> TASK BRIEF
Below is some data; print it all back exactly.

> DATASET RECORDS
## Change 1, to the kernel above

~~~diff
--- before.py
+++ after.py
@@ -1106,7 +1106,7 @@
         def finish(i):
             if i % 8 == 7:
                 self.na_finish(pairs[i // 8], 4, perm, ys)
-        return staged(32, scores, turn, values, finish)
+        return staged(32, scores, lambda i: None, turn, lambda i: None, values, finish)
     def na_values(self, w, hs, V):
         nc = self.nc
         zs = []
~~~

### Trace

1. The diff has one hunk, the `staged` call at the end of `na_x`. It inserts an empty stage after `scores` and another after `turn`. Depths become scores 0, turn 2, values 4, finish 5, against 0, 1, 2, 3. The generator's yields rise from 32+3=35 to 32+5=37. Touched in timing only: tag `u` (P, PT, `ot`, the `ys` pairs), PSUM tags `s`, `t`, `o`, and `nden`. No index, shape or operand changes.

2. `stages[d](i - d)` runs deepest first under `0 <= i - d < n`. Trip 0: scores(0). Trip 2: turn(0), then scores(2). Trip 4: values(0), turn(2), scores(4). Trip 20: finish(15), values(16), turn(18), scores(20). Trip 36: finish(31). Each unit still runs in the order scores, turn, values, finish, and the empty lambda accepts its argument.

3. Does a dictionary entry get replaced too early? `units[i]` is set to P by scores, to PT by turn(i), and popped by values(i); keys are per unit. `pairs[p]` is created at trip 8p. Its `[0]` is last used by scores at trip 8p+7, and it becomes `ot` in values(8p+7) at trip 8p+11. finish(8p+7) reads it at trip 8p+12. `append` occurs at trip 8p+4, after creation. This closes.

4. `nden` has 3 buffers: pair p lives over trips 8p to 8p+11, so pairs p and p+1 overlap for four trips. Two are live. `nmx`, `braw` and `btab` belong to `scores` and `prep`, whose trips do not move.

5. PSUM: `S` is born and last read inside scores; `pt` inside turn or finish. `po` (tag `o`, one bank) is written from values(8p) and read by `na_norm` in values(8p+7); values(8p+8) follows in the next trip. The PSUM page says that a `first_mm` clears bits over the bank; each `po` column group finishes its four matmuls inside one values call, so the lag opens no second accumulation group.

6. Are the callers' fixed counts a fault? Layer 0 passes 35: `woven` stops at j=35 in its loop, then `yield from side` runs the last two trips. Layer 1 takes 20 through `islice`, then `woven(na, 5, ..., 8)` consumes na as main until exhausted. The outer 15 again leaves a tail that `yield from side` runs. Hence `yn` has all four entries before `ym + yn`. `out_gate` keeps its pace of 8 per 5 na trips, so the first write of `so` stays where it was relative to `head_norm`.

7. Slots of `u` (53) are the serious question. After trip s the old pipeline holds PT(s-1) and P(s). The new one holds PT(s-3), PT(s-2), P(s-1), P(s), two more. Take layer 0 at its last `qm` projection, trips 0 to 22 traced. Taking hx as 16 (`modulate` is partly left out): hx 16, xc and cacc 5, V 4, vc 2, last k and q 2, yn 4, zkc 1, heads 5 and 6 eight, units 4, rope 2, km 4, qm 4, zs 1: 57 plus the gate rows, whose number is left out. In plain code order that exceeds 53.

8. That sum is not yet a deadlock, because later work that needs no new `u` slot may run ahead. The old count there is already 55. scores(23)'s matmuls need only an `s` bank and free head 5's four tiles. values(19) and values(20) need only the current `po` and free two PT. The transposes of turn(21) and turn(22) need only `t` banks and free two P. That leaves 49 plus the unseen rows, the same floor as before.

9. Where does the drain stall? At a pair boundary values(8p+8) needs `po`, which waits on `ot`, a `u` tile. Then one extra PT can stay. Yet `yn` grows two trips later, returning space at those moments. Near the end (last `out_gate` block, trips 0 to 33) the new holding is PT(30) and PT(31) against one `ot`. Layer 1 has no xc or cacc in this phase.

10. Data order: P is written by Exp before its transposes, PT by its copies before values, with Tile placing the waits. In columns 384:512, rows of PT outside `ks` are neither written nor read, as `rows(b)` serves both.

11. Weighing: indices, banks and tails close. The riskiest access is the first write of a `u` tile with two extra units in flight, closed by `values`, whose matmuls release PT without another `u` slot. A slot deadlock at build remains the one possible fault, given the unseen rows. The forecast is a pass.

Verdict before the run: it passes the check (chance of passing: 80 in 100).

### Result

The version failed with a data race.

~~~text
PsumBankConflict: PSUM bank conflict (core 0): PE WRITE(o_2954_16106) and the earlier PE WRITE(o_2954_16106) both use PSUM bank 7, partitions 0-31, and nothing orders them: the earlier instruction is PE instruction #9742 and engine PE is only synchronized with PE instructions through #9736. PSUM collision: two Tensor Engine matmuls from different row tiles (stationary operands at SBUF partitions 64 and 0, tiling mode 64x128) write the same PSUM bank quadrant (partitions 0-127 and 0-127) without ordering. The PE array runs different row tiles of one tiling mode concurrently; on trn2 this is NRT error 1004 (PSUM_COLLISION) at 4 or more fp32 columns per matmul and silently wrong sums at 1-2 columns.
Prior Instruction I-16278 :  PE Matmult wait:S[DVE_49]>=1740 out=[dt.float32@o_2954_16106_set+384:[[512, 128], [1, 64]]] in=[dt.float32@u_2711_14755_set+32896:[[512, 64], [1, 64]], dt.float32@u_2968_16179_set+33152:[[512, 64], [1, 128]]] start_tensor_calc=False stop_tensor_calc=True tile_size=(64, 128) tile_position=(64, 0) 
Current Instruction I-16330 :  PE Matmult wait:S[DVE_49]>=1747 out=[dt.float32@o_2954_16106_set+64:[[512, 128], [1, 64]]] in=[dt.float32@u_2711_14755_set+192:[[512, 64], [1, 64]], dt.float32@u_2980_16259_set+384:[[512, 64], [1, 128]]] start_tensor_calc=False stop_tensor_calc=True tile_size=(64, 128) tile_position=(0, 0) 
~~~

> SOLVED PROBLEM
## Change 1, to the kernel above

~~~diff
--- before.py
+++ after.py
@@ -1106,7 +1106,7 @@
         def finish(i):
             if i % 8 == 7:
                 self.na_finish(pairs[i // 8], 4, perm, ys)
-        return staged(32, scores, turn, values, finish)
+        return staged(32, scores, lambda i: None, turn, lambda i: None, values, finish)
     def na_values(self, w, hs, V):
         nc = self.nc
         zs = []
~~~

### Trace

1. The diff has one hunk, the `staged` call at the end of `na_x`. It inserts an empty stage after `scores` and another after `turn`. Depths become scores 0, turn 2, values 4, finish 5, against 0, 1, 2, 3. The generator's yields rise from 32+3=35 to 32+5=37. Touched in timing only: tag `u` (P, PT, `ot`, the `ys` pairs), PSUM tags `s`, `t`, `o`, and `nden`. No index, shape or operand changes.

2. `stages[d](i - d)` runs deepest first under `0 <= i - d < n`. Trip 0: scores(0). Trip 2: turn(0), then scores(2). Trip 4: values(0), turn(2), scores(4). Trip 20: finish(15), values(16), turn(18), scores(20). Trip 36: finish(31). Each unit still runs in the order scores, turn, values, finish, and the empty lambda accepts its argument.

3. Does a dictionary entry get replaced too early? `units[i]` is set to P by scores, to PT by turn(i), and popped by values(i); keys are per unit. `pairs[p]` is created at trip 8p. Its `[0]` is last used by scores at trip 8p+7, and it becomes `ot` in values(8p+7) at trip 8p+11. finish(8p+7) reads it at trip 8p+12. `append` occurs at trip 8p+4, after creation. This closes.

4. `nden` has 3 buffers: pair p lives over trips 8p to 8p+11, so pairs p and p+1 overlap for four trips. Two are live. `nmx`, `braw` and `btab` belong to `scores` and `prep`, whose trips do not move.

5. PSUM: `S` is born and last read inside scores; `pt` inside turn or finish. `po` (tag `o`, one bank) is written from values(8p) and read by `na_norm` in values(8p+7); values(8p+8) follows in the next trip. The PSUM page says that a `first_mm` clears bits over the bank; each `po` column group finishes its four matmuls inside one values call, so the lag opens no second accumulation group.

6. Are the callers' fixed counts a fault? Layer 0 passes 35: `woven` stops at j=35 in its loop, then `yield from side` runs the last two trips. Layer 1 takes 20 through `islice`, then `woven(na, 5, ..., 8)` consumes na as main until exhausted. The outer 15 again leaves a tail that `yield from side` runs. Hence `yn` has all four entries before `ym + yn`. `out_gate` keeps its pace of 8 per 5 na trips, so the first write of `so` stays where it was relative to `head_norm`.

7. Slots of `u` (53) are the serious question. After trip s the old pipeline holds PT(s-1) and P(s). The new one holds PT(s-3), PT(s-2), P(s-1), P(s), two more. Take layer 0 at its last `qm` projection, trips 0 to 22 traced. Taking hx as 16 (`modulate` is partly left out): hx 16, xc and cacc 5, V 4, vc 2, last k and q 2, yn 4, zkc 1, heads 5 and 6 eight, units 4, rope 2, km 4, qm 4, zs 1: 57 plus the gate rows, whose number is left out. In plain code order that exceeds 53.

8. That sum is not yet a deadlock, because later work that needs no new `u` slot may run ahead. The old count there is already 55. scores(23)'s matmuls need only an `s` bank and free head 5's four tiles. values(19) and values(20) need only the current `po` and free two PT. The transposes of turn(21) and turn(22) need only `t` banks and free two P. That leaves 49 plus the unseen rows, the same floor as before.

9. Where does the drain stall? At a pair boundary values(8p+8) needs `po`, which waits on `ot`, a `u` tile. Then one extra PT can stay. Yet `yn` grows two trips later, returning space at those moments. Near the end (last `out_gate` block, trips 0 to 33) the new holding is PT(30) and PT(31) against one `ot`. Layer 1 has no xc or cacc in this phase.

10. Data order: P is written by Exp before its transposes, PT by its copies before values, with Tile placing the waits. In columns 384:512, rows of PT outside `ks` are neither written nor read, as `rows(b)` serves both.

11. Weighing: indices, banks and tails close. The riskiest access is the first write of a `u` tile with two extra units in flight, closed by `values`, whose matmuls release PT without another `u` slot. A slot deadlock at build remains the one possible fault, given the unseen rows. The forecast is a pass.

Verdict before the run: it passes the check (chance of passing: 80 in 100).

### Result

The version failed with a data race.

~~~text
PsumBankConflict: PSUM bank conflict (core 0): PE WRITE(o_2954_16106) and the earlier PE WRITE(o_2954_16106) both use PSUM bank 7, partitions 0-31, and nothing orders them: the earlier instruction is PE instruction #9742 and engine PE is only synchronized with PE instructions through #9736. PSUM collision: two Tensor Engine matmuls from different row tiles (stationary operands at SBUF partitions 64 and 0, tiling mode 64x128) write the same PSUM bank quadrant (partitions 0-127 and 0-127) without ordering. The PE array runs different row tiles of one tiling mode concurrently; on trn2 this is NRT error 1004 (PSUM_COLLISION) at 4 or more fp32 columns per matmul and silently wrong sums at 1-2 columns.
Prior Instruction I-16278 :  PE Matmult wait:S[DVE_49]>=1740 out=[dt.float32@o_2954_16106_set+384:[[512, 128], [1, 64]]] in=[dt.float32@u_2711_14755_set+32896:[[512, 64], [1, 64]], dt.float32@u_2968_16179_set+33152:[[512, 64], [1, 128]]] start_tensor_calc=False stop_tensor_calc=True tile_size=(64, 128) tile_position=(64, 0) 
Current Instruction I-16330 :  PE Matmult wait:S[DVE_49]>=1747 out=[dt.float32@o_2954_16106_set+64:[[512, 128], [1, 64]]] in=[dt.float32@u_2711_14755_set+192:[[512, 64], [1, 64]], dt.float32@u_2980_16259_set+384:[[512, 64], [1, 128]]] start_tensor_calc=False stop_tensor_calc=True tile_size=(64, 128) tile_position=(0, 0) 
~~~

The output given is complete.